◆ Task description
Below are the entries; give again exactly the lines from the one mentioning "From the reference" through the one mentioning "s5_glu_b: float32 [1, 1024]", inclusive.

◆ Exercise materials

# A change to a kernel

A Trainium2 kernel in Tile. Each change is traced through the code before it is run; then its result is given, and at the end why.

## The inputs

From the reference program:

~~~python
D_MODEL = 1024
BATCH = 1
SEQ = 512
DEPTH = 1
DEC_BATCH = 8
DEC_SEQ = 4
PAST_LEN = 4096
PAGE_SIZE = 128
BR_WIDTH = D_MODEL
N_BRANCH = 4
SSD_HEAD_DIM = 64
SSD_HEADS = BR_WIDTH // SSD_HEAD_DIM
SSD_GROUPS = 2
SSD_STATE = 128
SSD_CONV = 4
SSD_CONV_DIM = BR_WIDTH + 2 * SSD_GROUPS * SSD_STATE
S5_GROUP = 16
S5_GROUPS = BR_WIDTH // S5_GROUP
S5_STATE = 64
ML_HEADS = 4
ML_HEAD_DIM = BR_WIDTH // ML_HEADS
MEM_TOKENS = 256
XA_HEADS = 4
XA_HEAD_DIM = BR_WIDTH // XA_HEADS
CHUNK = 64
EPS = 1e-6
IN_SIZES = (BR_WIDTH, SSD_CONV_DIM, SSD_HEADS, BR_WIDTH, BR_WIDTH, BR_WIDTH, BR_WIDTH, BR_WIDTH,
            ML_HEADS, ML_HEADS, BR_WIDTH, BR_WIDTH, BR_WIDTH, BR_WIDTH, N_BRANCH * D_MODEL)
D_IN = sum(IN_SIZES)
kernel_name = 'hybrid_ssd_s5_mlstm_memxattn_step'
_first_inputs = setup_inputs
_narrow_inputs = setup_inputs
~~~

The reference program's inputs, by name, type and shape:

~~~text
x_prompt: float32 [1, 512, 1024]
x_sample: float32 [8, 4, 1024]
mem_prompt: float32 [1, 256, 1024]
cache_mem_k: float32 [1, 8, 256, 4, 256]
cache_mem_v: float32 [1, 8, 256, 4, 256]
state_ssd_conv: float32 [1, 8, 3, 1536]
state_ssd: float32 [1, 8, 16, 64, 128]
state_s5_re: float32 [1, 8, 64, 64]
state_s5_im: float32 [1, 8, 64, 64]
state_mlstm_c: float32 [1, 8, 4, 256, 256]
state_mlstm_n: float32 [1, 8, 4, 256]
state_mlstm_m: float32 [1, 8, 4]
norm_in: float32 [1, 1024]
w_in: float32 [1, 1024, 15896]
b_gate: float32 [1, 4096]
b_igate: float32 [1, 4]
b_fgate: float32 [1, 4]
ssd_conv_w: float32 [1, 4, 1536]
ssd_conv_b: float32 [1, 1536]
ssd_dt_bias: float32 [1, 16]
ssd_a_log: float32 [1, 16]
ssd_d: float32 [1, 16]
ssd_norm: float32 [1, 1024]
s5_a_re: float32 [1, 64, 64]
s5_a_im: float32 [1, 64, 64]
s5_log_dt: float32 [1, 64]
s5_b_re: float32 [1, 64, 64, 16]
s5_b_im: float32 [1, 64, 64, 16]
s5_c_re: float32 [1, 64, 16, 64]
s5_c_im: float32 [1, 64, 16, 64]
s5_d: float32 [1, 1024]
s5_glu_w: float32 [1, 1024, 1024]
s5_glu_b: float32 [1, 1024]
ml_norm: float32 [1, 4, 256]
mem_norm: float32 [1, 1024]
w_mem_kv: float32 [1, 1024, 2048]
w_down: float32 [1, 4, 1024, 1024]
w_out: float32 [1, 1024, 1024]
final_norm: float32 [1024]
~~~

◆ Written answer
From the reference program:

~~~python
D_MODEL = 1024
BATCH = 1
SEQ = 512
DEPTH = 1
DEC_BATCH = 8
DEC_SEQ = 4
PAST_LEN = 4096
PAGE_SIZE = 128
BR_WIDTH = D_MODEL
N_BRANCH = 4
SSD_HEAD_DIM = 64
SSD_HEADS = BR_WIDTH // SSD_HEAD_DIM
SSD_GROUPS = 2
SSD_STATE = 128
SSD_CONV = 4
SSD_CONV_DIM = BR_WIDTH + 2 * SSD_GROUPS * SSD_STATE
S5_GROUP = 16
S5_GROUPS = BR_WIDTH // S5_GROUP
S5_STATE = 64
ML_HEADS = 4
ML_HEAD_DIM = BR_WIDTH // ML_HEADS
MEM_TOKENS = 256
XA_HEADS = 4
XA_HEAD_DIM = BR_WIDTH // XA_HEADS
CHUNK = 64
EPS = 1e-6
IN_SIZES = (BR_WIDTH, SSD_CONV_DIM, SSD_HEADS, BR_WIDTH, BR_WIDTH, BR_WIDTH, BR_WIDTH, BR_WIDTH,
            ML_HEADS, ML_HEADS, BR_WIDTH, BR_WIDTH, BR_WIDTH, BR_WIDTH, N_BRANCH * D_MODEL)
D_IN = sum(IN_SIZES)
kernel_name = 'hybrid_ssd_s5_mlstm_memxattn_step'
_first_inputs = setup_inputs
_narrow_inputs = setup_inputs
~~~

The reference program's inputs, by name, type and shape:

~~~text
x_prompt: float32 [1, 512, 1024]
x_sample: float32 [8, 4, 1024]
mem_prompt: float32 [1, 256, 1024]
cache_mem_k: float32 [1, 8, 256, 4, 256]
cache_mem_v: float32 [1, 8, 256, 4, 256]
state_ssd_conv: float32 [1, 8, 3, 1536]
state_ssd: float32 [1, 8, 16, 64, 128]
state_s5_re: float32 [1, 8, 64, 64]
state_s5_im: float32 [1, 8, 64, 64]
state_mlstm_c: float32 [1, 8, 4, 256, 256]
state_mlstm_n: float32 [1, 8, 4, 256]
state_mlstm_m: float32 [1, 8, 4]
norm_in: float32 [1, 1024]
w_in: float32 [1, 1024, 15896]
b_gate: float32 [1, 4096]
b_igate: float32 [1, 4]
b_fgate: float32 [1, 4]
ssd_conv_w: float32 [1, 4, 1536]
ssd_conv_b: float32 [1, 1536]
ssd_dt_bias: float32 [1, 16]
ssd_a_log: float32 [1, 16]
ssd_d: float32 [1, 16]
ssd_norm: float32 [1, 1024]
s5_a_re: float32 [1, 64, 64]
s5_a_im: float32 [1, 64, 64]
s5_log_dt: float32 [1, 64]
s5_b_re: float32 [1, 64, 64, 16]
s5_b_im: float32 [1, 64, 64, 16]
s5_c_re: float32 [1, 64, 16, 64]
s5_c_im: float32 [1, 64, 16, 64]
s5_d: float32 [1, 1024]
s5_glu_w: float32 [1, 1024, 1024]
s5_glu_b: float32 [1, 1024]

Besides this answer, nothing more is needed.